■ **INPUT DATA**
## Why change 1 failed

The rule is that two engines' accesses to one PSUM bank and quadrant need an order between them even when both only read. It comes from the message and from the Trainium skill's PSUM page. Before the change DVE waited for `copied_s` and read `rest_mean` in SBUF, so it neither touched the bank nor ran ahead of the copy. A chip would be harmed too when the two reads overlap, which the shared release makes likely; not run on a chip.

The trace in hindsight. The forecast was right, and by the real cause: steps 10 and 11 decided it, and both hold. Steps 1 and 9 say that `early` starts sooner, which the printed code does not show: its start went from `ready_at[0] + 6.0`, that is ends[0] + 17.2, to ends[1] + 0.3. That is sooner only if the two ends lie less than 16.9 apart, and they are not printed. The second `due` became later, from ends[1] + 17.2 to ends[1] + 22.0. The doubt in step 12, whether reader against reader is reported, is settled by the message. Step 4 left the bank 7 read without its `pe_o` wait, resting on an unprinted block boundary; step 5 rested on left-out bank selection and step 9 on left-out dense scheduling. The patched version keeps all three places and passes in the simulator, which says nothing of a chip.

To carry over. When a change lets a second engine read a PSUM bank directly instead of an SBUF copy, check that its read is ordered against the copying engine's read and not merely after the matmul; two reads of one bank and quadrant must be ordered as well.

■ **ASSIGNMENT**
Reproduce every line above, keeping each word exactly as it appears.

■ **OUTPUT FOR THIS EXERCISE**
## Why change 1 failed

The rule is that two engines' accesses to one PSUM bank and quadrant need an order between them even when both only read. It comes from the message and from the Trainium skill's PSUM page. Before the change DVE waited for `copied_s` and read `rest_mean` in SBUF, so it neither touched the bank nor ran ahead of the copy. A chip would be harmed too when the two reads overlap, which the shared release makes likely; not run on a chip.

The trace in hindsight. The forecast was right, and by the real cause: steps 10 and 11 decided it, and both hold. Steps 1 and 9 say that `early` starts sooner, which the printed code does not show: its start went from `ready_at[0] + 6.0`, that is ends[0] + 17.2, to ends[1] + 0.3. That is sooner only if the two ends lie less than 16.9 apart, and they are not printed. The second `due` became later, from ends[1] + 17.2 to ends[1] + 22.0. The doubt in step 12, whether reader against reader is reported, is settled by the message. Step 4 left the bank 7 read without its `pe_o` wait, resting on an unprinted block boundary; step 5 rested on left-out bank selection and step 9 on left-out dense scheduling. The patched version keeps all three places and passes in the simulator, which says nothing of a chip.

To carry over. When a change lets a second engine read a PSUM bank directly instead of an SBUF copy, check that its read is ordered against the copying engine's read and not merely after the matmul; two reads of one bank and quadrant must be ordered as well.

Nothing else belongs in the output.